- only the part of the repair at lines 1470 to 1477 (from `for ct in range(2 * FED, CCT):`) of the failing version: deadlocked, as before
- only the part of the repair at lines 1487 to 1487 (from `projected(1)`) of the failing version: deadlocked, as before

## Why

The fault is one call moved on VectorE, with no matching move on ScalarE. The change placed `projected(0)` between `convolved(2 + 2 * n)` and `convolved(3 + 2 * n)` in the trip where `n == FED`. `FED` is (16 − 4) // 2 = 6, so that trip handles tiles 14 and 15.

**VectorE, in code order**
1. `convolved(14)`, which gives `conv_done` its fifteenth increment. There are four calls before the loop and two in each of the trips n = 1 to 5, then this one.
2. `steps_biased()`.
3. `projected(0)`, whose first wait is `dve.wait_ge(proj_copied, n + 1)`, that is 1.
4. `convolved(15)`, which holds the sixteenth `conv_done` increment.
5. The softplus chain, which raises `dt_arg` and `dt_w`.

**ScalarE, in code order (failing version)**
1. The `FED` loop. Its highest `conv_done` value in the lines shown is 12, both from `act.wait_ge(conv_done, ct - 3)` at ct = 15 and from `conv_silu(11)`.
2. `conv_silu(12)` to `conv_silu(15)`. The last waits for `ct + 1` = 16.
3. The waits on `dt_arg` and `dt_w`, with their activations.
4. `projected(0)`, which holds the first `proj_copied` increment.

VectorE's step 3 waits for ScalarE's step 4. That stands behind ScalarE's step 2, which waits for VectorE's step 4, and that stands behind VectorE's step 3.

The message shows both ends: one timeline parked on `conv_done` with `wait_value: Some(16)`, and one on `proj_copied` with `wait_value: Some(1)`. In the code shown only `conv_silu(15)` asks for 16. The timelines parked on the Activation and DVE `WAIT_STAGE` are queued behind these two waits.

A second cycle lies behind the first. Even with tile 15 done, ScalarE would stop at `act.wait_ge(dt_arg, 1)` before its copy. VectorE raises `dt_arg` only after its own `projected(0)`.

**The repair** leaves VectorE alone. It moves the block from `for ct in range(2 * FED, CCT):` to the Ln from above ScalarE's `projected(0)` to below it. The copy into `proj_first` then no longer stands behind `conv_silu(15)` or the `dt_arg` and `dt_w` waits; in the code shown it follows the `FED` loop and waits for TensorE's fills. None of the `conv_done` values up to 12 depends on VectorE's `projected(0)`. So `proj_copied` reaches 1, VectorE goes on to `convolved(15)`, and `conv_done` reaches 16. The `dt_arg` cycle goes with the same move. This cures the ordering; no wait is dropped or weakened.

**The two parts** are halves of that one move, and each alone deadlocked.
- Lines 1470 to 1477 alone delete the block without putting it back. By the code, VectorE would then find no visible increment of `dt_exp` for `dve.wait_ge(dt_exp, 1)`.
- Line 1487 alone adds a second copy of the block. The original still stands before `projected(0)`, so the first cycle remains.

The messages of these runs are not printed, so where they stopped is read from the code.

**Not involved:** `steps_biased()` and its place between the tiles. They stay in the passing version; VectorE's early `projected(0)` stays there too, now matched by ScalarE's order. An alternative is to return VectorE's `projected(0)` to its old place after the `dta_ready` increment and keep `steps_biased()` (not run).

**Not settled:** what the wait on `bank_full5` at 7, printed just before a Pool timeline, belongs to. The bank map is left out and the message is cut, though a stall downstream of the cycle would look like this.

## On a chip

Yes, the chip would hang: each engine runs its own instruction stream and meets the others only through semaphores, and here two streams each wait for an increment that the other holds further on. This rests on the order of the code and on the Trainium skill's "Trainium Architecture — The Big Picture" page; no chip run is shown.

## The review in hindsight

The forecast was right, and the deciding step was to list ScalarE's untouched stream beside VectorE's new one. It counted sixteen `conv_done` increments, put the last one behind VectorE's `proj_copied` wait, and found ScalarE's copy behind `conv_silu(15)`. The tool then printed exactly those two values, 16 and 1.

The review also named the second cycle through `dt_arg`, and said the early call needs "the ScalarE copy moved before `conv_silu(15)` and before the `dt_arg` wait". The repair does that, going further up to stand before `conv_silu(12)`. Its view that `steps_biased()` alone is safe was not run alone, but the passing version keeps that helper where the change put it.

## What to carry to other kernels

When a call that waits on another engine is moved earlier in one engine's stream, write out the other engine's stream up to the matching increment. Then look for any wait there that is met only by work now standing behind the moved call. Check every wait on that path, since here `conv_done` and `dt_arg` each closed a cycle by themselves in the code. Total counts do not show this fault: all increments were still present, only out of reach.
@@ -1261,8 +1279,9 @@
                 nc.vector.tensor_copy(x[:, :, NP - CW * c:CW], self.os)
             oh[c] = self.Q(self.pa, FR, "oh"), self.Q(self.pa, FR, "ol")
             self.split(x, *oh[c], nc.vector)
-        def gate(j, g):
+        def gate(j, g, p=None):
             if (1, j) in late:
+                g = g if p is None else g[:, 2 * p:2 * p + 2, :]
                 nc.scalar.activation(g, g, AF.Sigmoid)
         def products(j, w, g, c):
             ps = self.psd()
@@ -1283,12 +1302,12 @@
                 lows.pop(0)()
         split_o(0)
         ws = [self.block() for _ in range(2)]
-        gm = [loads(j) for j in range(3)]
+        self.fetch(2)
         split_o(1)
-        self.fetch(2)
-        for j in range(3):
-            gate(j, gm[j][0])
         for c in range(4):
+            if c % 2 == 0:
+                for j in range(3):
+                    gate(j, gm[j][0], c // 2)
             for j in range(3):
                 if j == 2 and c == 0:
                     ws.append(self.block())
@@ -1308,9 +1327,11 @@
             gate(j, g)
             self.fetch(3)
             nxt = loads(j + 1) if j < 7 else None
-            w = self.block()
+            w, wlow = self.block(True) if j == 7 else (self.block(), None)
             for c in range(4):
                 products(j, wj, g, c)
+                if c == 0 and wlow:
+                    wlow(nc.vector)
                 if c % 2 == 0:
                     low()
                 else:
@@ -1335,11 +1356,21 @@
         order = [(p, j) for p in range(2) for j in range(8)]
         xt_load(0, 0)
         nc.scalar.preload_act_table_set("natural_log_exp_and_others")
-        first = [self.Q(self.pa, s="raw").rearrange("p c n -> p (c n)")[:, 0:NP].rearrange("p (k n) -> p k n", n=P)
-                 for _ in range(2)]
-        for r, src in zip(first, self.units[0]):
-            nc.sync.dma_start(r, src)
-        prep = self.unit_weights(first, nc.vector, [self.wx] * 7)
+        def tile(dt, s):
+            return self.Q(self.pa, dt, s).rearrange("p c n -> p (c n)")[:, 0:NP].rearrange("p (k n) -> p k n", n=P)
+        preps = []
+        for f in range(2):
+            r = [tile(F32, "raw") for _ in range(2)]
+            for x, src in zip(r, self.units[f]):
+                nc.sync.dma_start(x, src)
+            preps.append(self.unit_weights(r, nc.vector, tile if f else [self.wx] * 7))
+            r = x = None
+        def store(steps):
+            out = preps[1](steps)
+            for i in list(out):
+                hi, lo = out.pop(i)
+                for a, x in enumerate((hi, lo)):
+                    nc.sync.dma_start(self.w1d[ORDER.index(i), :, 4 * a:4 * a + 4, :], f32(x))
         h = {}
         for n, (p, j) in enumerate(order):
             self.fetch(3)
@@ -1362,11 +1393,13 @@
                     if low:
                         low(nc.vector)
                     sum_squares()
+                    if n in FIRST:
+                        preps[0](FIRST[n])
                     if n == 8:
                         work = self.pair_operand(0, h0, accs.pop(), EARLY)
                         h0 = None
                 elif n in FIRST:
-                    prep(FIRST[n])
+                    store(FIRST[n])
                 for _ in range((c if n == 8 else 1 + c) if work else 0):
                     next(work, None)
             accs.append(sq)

----------

Goal of the exercise: Apply a filter for "raises" to the entries and show each line that passes.

Reply to the task:
5. The softplus chain, which raises `dt_arg` and `dt_w`.
A second cycle lies behind the first. Even with tile 15 done, ScalarE would stop at `act.wait_ge(dt_arg, 1)` before its copy. VectorE raises `dt_arg` only after its own `projected(0)`.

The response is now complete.